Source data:
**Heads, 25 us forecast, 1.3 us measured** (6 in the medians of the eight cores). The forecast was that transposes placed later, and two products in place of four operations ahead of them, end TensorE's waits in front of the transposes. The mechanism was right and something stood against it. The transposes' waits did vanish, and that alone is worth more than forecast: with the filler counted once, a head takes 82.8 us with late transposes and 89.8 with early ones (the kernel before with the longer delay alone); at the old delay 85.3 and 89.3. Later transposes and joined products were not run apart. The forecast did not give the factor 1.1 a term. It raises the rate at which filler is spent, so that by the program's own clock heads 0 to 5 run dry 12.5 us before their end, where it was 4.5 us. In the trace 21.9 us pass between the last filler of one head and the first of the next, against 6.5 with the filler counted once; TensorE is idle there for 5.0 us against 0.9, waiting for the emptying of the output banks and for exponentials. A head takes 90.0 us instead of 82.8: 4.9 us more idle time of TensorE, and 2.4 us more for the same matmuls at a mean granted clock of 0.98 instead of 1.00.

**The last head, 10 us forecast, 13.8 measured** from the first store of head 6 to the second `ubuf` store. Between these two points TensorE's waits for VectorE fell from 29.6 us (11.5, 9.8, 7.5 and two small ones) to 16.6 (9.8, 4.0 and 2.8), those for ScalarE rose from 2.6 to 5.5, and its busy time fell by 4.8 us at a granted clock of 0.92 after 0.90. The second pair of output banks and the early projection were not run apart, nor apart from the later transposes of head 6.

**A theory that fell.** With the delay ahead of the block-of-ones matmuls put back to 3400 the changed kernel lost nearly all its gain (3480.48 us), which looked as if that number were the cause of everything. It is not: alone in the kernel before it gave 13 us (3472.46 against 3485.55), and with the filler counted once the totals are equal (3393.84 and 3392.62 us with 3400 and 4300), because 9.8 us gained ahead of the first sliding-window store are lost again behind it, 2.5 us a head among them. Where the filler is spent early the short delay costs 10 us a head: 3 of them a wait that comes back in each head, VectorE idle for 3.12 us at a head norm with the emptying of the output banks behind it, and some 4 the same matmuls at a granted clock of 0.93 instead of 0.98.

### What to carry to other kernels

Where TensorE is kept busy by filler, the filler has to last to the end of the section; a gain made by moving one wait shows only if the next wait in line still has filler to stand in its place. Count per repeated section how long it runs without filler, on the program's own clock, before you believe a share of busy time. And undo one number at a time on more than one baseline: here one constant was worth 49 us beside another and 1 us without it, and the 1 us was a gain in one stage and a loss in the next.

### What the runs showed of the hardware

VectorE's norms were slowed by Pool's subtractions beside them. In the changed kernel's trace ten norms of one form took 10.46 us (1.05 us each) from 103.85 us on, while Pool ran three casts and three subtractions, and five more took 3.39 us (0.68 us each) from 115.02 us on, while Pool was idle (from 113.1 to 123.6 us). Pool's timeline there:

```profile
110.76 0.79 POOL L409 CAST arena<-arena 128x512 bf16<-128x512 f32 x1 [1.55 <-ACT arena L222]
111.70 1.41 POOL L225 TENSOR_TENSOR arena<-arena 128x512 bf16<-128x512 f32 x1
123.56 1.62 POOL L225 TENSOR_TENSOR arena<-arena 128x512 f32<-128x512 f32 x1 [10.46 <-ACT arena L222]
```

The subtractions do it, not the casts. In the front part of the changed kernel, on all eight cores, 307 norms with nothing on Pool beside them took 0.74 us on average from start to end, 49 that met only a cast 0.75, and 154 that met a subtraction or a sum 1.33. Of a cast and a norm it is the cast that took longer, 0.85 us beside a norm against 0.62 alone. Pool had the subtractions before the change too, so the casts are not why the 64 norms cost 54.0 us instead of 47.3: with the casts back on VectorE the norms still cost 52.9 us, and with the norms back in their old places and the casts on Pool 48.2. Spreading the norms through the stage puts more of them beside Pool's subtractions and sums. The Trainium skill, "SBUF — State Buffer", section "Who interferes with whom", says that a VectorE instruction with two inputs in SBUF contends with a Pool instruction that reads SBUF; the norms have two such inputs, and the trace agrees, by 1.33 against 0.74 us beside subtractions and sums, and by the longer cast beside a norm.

§ **What you are asked to do**
Your reply is to repeat, unchanged, the lines above running from the one with "instead of 0.98." up to and including the one with "### What to carry to other kernels".

§ **Expected output**
**A theory that fell.** With the delay ahead of the block-of-ones matmuls put back to 3400 the changed kernel lost nearly all its gain (3480.48 us), which looked as if that number were the cause of everything. It is not: alone in the kernel before it gave 13 us (3472.46 against 3485.55), and with the filler counted once the totals are equal (3393.84 and 3392.62 us with 3400 and 4300), because 9.8 us gained ahead of the first sliding-window store are lost again behind it, 2.5 us a head among them. Where the filler is spent early the short delay costs 10 us a head: 3 of them a wait that comes back in each head, VectorE idle for 3.12 us at a head norm with the emptying of the output banks behind it, and some 4 the same matmuls at a granted clock of 0.93 instead of 0.98.

### What to carry to other kernels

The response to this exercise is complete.